## WHAT YOU WILL DO
Check every line below for the word "slowdown" and copy each one that has it.

MATERIALS PROVIDED Start Marker

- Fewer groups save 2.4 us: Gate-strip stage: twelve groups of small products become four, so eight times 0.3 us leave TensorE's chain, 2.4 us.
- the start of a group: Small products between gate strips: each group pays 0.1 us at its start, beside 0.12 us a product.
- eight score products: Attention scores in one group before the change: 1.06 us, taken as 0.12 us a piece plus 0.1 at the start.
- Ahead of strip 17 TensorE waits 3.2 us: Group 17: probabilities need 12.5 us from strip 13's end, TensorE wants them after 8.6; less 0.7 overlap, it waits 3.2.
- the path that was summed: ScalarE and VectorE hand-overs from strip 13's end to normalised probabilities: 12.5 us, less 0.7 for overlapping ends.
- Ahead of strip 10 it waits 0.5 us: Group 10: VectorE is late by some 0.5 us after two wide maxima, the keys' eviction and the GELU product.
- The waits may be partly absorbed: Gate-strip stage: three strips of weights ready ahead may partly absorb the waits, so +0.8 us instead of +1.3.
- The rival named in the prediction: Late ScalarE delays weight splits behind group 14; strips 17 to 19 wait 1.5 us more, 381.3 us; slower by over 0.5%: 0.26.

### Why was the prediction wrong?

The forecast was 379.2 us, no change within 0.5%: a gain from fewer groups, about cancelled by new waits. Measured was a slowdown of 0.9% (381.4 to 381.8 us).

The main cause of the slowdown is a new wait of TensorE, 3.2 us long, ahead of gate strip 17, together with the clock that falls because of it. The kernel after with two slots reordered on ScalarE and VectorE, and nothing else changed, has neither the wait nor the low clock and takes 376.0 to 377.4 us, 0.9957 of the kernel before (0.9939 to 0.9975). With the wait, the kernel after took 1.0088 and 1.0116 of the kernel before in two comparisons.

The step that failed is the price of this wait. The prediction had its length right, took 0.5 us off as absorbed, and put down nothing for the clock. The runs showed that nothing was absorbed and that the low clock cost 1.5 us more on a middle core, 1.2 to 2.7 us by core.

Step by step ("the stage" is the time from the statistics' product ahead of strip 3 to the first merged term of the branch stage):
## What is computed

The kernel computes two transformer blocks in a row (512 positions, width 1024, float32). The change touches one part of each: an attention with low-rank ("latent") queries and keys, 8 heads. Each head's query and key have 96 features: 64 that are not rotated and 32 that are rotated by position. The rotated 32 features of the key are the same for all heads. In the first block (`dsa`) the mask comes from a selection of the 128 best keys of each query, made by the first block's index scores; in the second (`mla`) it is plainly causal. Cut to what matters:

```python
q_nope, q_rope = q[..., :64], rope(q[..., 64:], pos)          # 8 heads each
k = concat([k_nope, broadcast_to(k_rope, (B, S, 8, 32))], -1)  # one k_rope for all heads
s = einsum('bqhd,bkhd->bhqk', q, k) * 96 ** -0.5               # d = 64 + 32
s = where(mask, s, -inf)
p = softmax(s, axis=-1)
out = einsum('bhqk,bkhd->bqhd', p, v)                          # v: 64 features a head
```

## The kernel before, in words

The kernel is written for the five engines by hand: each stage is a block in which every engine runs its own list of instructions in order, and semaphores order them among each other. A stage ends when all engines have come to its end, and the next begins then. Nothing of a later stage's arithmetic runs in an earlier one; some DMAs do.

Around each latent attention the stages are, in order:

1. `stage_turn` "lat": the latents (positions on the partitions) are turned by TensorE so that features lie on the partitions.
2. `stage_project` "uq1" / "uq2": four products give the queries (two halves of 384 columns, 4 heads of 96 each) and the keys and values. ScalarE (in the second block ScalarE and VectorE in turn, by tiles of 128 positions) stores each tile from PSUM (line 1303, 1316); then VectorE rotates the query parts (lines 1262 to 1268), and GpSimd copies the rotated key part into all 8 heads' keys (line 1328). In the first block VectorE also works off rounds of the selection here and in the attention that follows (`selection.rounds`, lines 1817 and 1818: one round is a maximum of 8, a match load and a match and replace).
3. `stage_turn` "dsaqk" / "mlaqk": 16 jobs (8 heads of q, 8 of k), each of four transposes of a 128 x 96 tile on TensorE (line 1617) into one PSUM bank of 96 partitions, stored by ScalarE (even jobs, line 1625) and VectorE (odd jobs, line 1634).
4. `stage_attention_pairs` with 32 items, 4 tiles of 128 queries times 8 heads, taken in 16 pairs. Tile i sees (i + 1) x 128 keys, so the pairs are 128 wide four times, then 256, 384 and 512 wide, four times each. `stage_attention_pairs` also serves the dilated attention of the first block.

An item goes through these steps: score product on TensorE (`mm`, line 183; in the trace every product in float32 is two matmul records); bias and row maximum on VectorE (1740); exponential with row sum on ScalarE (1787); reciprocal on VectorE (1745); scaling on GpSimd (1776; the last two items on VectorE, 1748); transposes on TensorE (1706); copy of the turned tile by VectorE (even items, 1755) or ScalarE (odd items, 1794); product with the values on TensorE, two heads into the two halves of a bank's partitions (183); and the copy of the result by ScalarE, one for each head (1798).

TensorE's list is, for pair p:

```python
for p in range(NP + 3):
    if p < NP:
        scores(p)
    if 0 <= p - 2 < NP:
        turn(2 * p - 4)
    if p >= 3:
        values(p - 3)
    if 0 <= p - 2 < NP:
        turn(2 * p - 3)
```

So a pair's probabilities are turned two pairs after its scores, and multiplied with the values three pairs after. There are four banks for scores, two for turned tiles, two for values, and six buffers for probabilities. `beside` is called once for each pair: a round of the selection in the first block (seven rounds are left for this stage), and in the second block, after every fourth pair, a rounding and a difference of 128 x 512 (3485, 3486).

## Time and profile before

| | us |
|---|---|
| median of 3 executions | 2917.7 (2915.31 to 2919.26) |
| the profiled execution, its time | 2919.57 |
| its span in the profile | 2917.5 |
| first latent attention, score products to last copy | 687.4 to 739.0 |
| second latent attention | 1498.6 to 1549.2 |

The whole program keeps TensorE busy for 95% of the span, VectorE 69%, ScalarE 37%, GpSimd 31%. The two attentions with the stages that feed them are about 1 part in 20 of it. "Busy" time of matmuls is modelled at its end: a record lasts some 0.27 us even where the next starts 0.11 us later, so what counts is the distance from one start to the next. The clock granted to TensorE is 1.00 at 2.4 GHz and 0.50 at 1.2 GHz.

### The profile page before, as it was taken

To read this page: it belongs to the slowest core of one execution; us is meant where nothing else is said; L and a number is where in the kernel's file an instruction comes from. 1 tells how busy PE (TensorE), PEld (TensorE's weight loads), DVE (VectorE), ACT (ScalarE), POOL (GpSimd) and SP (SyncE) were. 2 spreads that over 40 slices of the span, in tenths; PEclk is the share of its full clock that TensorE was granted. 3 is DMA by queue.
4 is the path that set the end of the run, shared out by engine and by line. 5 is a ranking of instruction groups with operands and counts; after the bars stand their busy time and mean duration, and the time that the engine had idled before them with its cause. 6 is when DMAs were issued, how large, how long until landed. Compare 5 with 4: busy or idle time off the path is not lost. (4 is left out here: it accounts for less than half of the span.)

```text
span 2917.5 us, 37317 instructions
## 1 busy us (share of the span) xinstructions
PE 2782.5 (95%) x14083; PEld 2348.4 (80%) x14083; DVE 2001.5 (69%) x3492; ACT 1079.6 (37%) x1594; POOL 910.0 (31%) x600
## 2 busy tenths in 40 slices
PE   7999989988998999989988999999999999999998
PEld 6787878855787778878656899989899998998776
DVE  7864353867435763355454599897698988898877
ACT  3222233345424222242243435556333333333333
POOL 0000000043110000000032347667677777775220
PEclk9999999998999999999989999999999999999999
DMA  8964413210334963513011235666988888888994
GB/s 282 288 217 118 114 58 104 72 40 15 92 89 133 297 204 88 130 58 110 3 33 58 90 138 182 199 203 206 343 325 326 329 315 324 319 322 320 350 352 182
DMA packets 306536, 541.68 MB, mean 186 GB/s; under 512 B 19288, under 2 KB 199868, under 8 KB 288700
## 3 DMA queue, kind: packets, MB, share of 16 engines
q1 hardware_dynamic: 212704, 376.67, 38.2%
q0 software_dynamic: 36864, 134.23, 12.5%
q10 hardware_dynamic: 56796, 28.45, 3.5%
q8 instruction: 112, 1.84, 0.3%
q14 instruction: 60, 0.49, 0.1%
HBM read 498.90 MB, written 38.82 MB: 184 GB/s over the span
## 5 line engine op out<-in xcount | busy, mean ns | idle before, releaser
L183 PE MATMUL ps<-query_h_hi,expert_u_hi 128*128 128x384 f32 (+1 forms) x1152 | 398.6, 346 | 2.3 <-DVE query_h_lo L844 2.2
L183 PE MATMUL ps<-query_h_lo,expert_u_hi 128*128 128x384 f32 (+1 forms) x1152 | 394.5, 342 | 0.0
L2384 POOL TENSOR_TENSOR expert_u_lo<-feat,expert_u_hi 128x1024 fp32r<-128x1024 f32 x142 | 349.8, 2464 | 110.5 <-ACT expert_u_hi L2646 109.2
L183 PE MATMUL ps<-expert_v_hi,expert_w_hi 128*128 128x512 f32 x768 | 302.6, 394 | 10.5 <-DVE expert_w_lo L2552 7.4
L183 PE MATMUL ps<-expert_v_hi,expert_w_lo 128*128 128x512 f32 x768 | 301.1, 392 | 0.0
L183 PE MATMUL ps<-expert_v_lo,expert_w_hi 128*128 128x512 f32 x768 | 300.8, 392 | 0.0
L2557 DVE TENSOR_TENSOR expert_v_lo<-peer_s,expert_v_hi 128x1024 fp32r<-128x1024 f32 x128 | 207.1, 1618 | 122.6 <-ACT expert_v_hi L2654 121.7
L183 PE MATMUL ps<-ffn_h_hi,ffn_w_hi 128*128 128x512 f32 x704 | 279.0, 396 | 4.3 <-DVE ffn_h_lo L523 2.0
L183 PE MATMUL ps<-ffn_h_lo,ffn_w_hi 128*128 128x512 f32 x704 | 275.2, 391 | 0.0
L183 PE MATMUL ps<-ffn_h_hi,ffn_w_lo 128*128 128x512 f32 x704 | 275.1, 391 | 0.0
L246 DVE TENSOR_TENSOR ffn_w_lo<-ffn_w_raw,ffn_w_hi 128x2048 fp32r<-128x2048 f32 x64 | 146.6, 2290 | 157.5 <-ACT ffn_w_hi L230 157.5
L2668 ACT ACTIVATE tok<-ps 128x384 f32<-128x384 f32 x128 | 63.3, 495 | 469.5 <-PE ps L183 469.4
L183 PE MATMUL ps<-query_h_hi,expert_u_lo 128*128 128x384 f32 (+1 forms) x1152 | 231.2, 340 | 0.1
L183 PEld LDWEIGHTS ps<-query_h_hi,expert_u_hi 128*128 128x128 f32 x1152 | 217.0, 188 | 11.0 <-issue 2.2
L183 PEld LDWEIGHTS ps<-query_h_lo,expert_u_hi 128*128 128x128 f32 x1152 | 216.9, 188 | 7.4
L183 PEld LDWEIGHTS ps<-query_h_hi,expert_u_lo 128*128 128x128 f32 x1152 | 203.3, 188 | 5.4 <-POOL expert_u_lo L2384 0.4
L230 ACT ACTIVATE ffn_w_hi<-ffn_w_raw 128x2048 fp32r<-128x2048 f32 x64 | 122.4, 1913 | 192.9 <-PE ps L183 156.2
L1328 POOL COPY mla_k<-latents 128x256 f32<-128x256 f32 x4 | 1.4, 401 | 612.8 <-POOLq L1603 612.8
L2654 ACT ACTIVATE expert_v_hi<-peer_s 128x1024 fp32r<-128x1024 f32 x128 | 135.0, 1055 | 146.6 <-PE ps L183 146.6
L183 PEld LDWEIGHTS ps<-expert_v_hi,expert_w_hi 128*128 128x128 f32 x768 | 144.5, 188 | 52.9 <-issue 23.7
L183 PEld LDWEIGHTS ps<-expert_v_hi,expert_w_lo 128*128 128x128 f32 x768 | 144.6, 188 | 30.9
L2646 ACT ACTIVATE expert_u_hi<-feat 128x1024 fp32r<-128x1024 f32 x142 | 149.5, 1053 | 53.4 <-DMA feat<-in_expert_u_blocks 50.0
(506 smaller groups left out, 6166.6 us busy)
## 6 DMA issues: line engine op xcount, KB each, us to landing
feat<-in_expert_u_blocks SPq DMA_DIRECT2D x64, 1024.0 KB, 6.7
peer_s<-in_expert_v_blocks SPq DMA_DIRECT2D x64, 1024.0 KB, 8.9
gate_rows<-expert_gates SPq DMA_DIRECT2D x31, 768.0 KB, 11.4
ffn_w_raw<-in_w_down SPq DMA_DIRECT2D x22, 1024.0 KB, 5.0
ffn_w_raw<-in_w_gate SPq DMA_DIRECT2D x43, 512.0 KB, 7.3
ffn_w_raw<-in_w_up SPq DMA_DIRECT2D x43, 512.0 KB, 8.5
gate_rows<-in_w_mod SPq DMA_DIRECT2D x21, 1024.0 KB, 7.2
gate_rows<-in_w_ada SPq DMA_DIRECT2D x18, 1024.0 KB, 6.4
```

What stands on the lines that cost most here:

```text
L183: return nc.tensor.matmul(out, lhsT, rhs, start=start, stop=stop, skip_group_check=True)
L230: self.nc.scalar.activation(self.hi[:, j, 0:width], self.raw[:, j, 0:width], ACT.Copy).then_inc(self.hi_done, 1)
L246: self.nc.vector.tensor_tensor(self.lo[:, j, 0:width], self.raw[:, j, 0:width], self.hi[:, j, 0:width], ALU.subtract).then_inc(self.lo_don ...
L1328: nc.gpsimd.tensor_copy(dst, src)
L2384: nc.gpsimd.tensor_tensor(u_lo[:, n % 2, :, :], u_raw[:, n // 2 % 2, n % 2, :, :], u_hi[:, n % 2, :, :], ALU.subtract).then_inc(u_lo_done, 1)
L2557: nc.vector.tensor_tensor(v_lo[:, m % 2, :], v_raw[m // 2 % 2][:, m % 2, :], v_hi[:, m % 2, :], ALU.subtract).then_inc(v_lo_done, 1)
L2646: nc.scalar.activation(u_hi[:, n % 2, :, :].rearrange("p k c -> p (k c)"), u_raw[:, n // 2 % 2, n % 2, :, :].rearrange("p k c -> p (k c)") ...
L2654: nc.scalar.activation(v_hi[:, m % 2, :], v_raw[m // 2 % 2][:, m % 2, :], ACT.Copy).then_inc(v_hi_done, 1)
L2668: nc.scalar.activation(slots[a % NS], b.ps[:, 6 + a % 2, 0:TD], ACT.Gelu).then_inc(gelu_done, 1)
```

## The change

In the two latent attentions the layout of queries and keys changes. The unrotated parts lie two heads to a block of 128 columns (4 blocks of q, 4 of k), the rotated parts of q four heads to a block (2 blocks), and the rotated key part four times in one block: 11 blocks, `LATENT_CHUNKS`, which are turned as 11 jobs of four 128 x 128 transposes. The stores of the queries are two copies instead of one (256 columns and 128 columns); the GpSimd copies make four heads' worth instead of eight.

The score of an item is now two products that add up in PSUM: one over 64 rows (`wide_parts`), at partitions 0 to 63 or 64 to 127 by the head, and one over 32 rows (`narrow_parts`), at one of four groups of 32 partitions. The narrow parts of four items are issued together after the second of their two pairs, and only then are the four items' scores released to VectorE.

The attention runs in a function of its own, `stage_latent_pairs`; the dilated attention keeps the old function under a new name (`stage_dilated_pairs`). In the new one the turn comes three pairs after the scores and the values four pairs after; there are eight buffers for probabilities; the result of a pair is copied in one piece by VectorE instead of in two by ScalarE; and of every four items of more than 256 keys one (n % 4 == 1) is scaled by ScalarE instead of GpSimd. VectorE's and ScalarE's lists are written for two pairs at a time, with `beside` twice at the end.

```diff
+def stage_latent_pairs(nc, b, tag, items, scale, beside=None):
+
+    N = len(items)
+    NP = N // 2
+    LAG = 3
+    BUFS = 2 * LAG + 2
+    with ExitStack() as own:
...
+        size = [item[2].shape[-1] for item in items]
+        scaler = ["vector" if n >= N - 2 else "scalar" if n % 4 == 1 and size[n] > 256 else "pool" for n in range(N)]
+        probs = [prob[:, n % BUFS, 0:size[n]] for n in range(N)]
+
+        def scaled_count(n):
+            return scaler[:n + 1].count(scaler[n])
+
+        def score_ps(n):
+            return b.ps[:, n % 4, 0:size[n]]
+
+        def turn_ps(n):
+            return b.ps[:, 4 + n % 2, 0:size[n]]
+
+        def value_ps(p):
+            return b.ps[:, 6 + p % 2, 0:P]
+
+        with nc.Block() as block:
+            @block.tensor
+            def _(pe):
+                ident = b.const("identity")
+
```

MATERIALS PROVIDED End Marker

## SOLUTION
The forecast was 379.2 us, no change within 0.5%: a gain from fewer groups, about cancelled by new waits. Measured was a slowdown of 0.9% (381.4 to 381.8 us).
The main cause of the slowdown is a new wait of TensorE, 3.2 us long, ahead of gate strip 17, together with the clock that falls because of it. The kernel after with two slots reordered on ScalarE and VectorE, and nothing else changed, has neither the wait nor the low clock and takes 376.0 to 377.4 us, 0.9957 of the kernel before (0.9939 to 0.9975). With the wait, the kernel after took 1.0088 and 1.0116 of the kernel before in two comparisons.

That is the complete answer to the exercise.